[Exercise objective]: Throughout the listing below, copy each line containing "isinstance".

[Data for processing]:
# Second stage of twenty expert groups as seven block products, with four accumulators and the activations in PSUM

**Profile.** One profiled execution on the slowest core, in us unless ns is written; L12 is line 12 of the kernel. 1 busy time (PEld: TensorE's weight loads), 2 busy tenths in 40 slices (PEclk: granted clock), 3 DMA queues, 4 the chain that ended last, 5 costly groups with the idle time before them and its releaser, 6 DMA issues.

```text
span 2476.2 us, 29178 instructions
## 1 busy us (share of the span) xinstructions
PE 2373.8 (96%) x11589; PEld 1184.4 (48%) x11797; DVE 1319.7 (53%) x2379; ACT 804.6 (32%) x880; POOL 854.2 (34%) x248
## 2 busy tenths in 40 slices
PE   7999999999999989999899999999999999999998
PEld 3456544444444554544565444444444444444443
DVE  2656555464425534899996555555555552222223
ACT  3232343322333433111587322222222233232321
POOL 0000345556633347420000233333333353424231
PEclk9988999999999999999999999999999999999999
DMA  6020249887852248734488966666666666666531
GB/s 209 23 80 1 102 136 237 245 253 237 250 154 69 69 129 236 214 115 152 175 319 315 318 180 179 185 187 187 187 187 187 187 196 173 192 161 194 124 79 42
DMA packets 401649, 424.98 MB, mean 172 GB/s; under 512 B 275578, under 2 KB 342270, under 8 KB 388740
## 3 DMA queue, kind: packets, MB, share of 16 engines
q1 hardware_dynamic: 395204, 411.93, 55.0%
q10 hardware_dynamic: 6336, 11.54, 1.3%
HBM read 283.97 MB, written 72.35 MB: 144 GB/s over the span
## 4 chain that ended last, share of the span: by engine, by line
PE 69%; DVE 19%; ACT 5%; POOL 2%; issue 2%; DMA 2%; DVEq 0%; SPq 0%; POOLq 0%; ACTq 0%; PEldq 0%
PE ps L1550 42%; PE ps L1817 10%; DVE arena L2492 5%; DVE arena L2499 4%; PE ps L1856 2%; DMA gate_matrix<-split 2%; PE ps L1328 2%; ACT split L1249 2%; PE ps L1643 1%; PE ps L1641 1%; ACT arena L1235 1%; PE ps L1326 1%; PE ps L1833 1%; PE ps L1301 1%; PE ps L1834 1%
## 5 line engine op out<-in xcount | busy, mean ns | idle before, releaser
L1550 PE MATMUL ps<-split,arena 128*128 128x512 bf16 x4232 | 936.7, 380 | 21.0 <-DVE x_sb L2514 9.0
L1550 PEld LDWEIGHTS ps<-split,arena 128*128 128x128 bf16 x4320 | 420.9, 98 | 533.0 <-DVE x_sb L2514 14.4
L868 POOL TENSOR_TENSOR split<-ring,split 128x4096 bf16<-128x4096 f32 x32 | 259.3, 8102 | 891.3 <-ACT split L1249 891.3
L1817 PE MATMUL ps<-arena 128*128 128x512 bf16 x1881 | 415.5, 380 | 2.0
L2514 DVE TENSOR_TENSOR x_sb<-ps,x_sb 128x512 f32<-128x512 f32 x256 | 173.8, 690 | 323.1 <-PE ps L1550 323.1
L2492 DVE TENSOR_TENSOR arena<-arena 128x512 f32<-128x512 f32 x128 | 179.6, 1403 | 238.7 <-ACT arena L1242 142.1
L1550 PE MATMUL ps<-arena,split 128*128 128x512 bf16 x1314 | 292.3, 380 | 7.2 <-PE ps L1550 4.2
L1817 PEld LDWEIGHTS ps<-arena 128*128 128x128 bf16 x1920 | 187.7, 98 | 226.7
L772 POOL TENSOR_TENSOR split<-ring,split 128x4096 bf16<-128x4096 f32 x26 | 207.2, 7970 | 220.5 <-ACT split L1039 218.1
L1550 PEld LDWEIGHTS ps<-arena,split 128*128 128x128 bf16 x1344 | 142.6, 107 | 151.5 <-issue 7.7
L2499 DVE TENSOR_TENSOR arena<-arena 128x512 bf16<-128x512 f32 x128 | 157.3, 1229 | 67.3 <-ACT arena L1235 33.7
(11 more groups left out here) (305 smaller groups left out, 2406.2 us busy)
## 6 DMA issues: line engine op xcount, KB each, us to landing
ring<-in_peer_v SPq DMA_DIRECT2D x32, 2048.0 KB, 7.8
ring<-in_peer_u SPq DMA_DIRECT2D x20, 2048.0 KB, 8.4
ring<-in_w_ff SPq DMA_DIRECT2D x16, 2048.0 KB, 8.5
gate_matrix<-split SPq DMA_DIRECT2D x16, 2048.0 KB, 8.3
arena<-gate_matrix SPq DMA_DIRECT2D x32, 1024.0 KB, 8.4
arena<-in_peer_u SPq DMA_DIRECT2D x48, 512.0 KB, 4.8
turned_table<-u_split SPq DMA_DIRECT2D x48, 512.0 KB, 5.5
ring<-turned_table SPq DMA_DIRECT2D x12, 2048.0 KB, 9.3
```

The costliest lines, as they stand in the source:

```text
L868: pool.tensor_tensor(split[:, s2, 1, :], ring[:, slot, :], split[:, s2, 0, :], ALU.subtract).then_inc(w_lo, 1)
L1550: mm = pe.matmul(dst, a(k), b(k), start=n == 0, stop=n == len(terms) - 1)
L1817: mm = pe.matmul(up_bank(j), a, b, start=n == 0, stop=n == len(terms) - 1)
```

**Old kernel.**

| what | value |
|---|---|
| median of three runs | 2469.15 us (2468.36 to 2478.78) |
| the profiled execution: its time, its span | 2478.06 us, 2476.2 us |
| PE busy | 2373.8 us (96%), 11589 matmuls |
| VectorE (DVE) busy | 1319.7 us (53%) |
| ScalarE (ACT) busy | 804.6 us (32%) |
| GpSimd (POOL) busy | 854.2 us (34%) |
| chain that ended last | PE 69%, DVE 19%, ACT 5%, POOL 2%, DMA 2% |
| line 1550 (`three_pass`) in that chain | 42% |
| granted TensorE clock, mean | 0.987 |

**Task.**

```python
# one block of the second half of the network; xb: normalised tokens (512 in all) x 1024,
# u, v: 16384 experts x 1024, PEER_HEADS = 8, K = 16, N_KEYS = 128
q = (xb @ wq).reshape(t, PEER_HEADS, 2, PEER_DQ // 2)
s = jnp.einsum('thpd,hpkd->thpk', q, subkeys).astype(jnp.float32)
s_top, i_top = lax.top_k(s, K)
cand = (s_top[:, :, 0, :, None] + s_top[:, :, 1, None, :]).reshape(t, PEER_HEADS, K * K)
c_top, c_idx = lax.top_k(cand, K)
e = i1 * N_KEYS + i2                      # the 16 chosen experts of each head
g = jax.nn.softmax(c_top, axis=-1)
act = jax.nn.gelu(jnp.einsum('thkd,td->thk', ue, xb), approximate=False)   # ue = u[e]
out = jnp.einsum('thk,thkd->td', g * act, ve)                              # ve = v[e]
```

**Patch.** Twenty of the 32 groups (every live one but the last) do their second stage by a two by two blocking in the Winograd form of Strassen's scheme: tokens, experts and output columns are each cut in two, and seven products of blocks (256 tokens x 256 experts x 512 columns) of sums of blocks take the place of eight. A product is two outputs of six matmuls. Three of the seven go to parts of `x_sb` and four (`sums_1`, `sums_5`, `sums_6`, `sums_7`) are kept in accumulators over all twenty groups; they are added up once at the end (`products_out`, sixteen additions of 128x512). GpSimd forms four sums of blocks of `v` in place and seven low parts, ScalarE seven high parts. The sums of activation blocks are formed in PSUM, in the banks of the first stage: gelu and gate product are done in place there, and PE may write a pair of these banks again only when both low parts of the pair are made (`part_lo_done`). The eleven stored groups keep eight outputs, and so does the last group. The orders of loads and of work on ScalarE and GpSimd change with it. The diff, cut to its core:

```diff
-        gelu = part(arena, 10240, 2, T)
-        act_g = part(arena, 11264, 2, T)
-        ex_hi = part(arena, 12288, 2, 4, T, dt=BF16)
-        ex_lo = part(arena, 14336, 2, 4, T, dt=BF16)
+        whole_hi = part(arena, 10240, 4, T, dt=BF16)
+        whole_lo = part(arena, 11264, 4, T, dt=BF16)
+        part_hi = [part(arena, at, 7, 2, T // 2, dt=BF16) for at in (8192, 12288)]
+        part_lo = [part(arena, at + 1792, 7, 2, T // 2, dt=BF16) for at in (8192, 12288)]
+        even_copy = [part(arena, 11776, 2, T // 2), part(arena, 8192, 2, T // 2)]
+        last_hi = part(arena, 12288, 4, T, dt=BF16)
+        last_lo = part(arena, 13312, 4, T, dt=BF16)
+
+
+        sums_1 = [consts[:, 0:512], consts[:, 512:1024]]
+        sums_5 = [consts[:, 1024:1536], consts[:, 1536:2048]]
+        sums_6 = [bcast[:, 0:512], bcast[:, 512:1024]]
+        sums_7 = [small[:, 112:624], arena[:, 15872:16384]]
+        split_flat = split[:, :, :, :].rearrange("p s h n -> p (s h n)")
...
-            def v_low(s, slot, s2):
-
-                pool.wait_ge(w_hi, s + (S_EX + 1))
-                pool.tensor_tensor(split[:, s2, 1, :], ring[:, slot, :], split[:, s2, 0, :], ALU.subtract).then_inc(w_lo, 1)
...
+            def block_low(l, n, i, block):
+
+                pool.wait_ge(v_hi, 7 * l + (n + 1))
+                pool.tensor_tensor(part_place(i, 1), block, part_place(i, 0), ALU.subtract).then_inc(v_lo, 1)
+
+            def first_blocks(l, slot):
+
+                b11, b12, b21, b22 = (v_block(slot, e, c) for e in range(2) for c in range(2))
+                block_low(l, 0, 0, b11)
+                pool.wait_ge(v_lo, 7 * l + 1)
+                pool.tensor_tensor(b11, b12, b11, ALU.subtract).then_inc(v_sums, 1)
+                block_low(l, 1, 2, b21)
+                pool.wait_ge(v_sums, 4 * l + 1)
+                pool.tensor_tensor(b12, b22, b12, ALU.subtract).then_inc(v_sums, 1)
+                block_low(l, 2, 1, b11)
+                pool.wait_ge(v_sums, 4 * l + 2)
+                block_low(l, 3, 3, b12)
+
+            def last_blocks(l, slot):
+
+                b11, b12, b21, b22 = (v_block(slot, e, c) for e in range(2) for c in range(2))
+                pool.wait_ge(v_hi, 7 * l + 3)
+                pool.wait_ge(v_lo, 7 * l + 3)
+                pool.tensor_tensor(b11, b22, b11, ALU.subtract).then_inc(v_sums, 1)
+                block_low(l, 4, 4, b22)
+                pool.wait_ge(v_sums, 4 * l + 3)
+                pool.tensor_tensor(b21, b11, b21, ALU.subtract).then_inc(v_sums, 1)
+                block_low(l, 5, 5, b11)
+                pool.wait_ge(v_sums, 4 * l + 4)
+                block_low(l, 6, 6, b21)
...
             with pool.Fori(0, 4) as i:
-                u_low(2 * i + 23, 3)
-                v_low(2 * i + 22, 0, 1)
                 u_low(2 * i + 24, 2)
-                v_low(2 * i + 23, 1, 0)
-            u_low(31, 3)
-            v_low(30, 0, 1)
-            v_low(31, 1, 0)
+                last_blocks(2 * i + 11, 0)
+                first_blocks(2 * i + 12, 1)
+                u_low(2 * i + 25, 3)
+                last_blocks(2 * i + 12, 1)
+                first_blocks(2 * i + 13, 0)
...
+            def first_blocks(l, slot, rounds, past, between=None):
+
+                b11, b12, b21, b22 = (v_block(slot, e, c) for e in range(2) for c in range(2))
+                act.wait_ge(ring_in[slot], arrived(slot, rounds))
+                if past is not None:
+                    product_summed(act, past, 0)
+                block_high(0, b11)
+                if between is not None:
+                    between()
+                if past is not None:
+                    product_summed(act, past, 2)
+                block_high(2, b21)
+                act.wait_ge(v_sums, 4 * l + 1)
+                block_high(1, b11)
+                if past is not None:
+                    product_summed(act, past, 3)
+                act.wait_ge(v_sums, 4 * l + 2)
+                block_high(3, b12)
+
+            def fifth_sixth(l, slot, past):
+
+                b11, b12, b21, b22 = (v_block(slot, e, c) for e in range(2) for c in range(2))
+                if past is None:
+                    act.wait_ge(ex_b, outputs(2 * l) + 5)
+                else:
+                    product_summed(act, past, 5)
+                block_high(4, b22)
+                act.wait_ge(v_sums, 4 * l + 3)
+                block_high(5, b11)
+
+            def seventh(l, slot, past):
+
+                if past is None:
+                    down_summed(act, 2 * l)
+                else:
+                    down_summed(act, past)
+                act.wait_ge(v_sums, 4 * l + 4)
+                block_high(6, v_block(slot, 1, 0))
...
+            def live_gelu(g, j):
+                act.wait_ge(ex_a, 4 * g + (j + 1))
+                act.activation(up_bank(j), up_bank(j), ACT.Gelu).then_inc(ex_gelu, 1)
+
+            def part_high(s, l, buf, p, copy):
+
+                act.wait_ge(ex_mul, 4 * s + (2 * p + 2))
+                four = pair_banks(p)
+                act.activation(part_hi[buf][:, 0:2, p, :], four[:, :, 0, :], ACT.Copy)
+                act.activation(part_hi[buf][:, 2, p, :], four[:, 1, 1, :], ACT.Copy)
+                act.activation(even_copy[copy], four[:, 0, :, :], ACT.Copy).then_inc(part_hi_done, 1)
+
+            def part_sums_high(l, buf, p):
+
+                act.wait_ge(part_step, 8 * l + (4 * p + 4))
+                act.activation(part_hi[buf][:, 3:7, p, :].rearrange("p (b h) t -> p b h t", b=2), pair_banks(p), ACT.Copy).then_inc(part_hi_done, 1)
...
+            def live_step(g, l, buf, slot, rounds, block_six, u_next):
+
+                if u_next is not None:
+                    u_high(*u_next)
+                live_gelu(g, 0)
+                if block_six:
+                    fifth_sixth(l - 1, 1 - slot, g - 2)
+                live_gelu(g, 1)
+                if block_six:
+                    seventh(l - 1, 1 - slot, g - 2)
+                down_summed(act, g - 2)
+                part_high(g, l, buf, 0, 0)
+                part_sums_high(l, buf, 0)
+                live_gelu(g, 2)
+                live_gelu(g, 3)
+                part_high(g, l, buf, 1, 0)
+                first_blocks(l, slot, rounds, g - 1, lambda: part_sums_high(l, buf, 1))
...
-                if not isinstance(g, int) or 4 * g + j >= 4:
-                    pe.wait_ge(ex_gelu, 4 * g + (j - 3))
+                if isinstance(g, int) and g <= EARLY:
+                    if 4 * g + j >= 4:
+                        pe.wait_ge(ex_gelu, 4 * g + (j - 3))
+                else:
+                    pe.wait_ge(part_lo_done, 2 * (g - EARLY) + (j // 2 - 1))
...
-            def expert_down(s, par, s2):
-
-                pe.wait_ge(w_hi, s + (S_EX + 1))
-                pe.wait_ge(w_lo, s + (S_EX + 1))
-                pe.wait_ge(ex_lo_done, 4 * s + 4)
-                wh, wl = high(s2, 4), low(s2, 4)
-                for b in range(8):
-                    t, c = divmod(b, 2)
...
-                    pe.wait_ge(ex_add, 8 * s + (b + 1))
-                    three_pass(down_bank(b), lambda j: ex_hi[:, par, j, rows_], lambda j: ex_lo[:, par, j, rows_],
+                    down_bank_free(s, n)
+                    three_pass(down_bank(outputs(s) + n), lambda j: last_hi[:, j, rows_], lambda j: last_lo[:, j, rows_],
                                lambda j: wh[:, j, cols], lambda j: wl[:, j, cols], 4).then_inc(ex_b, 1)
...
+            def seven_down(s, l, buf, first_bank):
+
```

[Task response]:
-                if not isinstance(g, int) or 4 * g + j >= 4:
+                if isinstance(g, int) and g <= EARLY:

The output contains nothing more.